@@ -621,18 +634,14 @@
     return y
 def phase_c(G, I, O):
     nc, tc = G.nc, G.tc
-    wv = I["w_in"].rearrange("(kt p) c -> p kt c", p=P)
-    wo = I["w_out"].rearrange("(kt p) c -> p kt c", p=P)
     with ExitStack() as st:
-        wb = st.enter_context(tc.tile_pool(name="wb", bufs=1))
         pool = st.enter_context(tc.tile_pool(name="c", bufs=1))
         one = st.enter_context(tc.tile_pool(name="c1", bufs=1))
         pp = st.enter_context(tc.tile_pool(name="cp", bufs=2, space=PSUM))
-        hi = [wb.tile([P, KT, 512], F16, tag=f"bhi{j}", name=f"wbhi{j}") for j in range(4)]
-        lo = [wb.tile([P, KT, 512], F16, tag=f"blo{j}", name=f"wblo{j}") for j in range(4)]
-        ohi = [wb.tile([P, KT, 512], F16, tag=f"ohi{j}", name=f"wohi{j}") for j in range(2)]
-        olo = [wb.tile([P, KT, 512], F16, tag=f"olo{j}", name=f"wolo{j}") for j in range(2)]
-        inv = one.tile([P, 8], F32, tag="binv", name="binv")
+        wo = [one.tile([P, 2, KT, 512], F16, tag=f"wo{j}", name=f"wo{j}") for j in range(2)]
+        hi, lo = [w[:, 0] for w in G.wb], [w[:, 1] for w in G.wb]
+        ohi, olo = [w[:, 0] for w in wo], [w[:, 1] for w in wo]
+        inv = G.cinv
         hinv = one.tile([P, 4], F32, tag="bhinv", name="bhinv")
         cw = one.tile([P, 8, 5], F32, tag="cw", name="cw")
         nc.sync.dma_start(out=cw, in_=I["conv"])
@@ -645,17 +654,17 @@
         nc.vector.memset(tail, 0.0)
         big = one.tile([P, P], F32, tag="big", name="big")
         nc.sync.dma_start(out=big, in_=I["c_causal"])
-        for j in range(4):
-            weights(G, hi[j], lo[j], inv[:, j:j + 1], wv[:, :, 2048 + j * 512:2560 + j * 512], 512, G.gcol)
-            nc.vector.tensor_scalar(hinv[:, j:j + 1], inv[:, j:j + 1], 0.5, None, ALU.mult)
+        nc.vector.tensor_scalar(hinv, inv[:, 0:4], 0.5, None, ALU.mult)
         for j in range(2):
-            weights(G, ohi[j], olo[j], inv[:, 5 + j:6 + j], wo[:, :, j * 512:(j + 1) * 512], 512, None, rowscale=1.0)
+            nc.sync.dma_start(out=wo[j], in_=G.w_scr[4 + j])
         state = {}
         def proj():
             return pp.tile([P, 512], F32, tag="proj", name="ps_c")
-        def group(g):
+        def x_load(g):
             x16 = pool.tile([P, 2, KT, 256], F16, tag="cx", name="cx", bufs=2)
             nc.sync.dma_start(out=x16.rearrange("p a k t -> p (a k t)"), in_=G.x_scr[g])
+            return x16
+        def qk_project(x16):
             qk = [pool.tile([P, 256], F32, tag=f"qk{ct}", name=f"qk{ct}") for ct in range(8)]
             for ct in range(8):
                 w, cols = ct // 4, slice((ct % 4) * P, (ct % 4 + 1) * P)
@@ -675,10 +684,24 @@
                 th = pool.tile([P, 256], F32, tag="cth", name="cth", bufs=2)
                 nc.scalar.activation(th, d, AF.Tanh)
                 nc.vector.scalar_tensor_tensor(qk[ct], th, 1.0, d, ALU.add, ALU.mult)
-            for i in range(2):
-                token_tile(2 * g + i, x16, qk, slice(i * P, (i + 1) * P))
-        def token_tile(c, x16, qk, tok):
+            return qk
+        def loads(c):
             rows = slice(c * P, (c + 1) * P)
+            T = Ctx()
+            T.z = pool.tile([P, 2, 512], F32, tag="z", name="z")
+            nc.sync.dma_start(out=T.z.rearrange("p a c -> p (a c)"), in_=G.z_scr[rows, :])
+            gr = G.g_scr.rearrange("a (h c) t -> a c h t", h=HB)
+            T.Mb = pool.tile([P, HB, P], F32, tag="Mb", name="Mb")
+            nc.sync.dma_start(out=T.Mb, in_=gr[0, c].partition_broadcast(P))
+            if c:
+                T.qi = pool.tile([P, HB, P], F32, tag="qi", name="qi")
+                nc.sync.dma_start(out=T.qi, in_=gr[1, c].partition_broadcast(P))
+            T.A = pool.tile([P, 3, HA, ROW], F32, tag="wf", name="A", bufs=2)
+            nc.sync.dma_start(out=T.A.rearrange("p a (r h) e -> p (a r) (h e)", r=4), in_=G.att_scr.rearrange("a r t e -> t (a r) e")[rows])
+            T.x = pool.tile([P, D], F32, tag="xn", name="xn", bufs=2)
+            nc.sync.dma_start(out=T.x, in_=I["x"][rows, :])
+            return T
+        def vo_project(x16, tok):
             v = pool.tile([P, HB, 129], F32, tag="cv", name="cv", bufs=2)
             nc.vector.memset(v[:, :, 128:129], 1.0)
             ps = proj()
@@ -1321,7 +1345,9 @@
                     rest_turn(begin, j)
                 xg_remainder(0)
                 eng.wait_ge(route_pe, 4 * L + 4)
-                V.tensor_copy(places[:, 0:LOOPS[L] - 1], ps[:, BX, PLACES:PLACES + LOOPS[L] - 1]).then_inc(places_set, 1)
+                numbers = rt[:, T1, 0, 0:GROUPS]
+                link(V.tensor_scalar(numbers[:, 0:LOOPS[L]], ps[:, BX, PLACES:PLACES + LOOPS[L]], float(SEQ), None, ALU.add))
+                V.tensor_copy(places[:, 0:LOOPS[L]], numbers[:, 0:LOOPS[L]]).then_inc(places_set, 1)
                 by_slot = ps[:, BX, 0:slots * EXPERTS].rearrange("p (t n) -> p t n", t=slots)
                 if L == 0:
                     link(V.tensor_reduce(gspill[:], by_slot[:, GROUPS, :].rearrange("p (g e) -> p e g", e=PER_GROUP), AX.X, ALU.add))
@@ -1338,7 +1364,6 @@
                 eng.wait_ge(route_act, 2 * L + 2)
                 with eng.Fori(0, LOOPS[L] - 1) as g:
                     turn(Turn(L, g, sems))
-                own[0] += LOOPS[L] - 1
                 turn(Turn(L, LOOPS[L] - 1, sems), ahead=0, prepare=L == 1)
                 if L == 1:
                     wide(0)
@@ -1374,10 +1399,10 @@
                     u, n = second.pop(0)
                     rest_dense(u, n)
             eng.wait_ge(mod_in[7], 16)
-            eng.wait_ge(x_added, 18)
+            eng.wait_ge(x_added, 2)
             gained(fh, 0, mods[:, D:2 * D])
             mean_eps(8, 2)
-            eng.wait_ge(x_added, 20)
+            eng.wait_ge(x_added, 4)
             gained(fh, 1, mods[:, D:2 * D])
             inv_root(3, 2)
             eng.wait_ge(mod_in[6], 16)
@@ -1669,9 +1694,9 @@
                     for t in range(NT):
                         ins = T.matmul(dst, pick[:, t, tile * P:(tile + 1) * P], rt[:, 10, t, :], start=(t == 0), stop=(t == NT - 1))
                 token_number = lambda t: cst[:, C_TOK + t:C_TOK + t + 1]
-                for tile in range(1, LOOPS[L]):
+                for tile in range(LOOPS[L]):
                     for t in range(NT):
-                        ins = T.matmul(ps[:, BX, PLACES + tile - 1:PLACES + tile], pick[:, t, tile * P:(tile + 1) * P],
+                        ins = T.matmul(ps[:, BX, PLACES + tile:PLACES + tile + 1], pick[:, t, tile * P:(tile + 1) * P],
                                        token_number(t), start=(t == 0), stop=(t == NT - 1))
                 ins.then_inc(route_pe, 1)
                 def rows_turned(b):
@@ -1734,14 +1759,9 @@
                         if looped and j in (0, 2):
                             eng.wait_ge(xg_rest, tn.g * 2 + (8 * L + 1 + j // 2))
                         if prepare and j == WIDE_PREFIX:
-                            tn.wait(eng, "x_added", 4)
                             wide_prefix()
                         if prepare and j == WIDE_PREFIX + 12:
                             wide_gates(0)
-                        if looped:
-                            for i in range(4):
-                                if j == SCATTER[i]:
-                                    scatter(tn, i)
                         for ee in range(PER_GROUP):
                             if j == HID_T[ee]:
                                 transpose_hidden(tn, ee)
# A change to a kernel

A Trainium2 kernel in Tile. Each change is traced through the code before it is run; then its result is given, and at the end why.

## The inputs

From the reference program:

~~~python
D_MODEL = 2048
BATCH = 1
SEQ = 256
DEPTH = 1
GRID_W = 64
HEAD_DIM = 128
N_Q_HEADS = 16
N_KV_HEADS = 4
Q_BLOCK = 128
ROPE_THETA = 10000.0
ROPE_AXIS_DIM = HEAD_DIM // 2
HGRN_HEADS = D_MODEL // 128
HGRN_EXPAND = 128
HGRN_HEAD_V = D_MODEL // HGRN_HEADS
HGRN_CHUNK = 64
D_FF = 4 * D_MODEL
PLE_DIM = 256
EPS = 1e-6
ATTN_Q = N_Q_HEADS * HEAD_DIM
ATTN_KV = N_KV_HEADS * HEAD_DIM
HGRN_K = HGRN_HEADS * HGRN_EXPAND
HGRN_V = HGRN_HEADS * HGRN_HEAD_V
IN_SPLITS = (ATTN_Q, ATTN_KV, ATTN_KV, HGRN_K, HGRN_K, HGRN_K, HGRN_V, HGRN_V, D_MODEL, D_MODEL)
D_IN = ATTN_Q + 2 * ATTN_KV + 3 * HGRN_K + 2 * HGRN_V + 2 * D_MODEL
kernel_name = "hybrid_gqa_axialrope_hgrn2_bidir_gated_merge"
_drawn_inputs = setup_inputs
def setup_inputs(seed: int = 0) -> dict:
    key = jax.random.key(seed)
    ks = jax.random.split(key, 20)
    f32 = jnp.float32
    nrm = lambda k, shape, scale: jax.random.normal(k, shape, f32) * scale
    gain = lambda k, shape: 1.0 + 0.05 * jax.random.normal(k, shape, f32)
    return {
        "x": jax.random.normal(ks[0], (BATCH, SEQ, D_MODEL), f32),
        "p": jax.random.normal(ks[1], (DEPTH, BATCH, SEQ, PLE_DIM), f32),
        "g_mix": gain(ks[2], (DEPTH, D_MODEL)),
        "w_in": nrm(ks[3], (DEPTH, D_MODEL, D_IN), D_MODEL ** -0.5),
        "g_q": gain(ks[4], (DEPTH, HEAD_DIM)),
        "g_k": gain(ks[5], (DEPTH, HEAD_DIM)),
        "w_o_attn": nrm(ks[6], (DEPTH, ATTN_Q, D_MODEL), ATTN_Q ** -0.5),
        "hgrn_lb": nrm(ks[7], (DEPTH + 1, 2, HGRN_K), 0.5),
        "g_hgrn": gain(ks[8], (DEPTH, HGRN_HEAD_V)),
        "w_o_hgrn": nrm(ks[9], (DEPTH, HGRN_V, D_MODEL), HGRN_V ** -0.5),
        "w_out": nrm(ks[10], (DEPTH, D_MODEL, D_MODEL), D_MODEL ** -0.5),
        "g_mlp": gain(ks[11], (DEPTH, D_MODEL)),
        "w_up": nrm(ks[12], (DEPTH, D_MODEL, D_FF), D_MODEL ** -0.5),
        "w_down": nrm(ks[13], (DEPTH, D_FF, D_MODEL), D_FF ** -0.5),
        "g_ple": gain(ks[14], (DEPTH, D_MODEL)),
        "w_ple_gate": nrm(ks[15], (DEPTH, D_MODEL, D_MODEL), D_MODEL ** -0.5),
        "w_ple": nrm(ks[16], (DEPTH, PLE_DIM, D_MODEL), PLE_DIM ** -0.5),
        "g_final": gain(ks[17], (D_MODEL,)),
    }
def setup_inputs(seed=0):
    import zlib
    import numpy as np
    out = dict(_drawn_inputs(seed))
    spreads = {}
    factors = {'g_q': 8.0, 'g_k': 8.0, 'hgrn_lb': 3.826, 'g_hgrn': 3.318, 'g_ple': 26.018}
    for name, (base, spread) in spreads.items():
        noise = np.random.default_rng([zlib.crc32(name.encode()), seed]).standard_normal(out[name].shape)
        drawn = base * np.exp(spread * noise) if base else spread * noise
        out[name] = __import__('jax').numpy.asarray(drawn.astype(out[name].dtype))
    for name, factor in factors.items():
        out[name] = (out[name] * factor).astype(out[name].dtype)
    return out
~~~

---+---

- [Problem requirements]: Within the material above, the line with "eng.wait_ge(route_act, 2 *" opens the range and the line with "eng.wait_ge(mod_in[7], 16)" closes it; reproduce that range word for word.

- [Exercise solution]:
                 eng.wait_ge(route_act, 2 * L + 2)
                 with eng.Fori(0, LOOPS[L] - 1) as g:
                     turn(Turn(L, g, sems))
-                own[0] += LOOPS[L] - 1
                 turn(Turn(L, LOOPS[L] - 1, sems), ahead=0, prepare=L == 1)
                 if L == 1:
                     wide(0)
@@ -1374,10 +1399,10 @@
                     u, n = second.pop(0)
                     rest_dense(u, n)
             eng.wait_ge(mod_in[7], 16)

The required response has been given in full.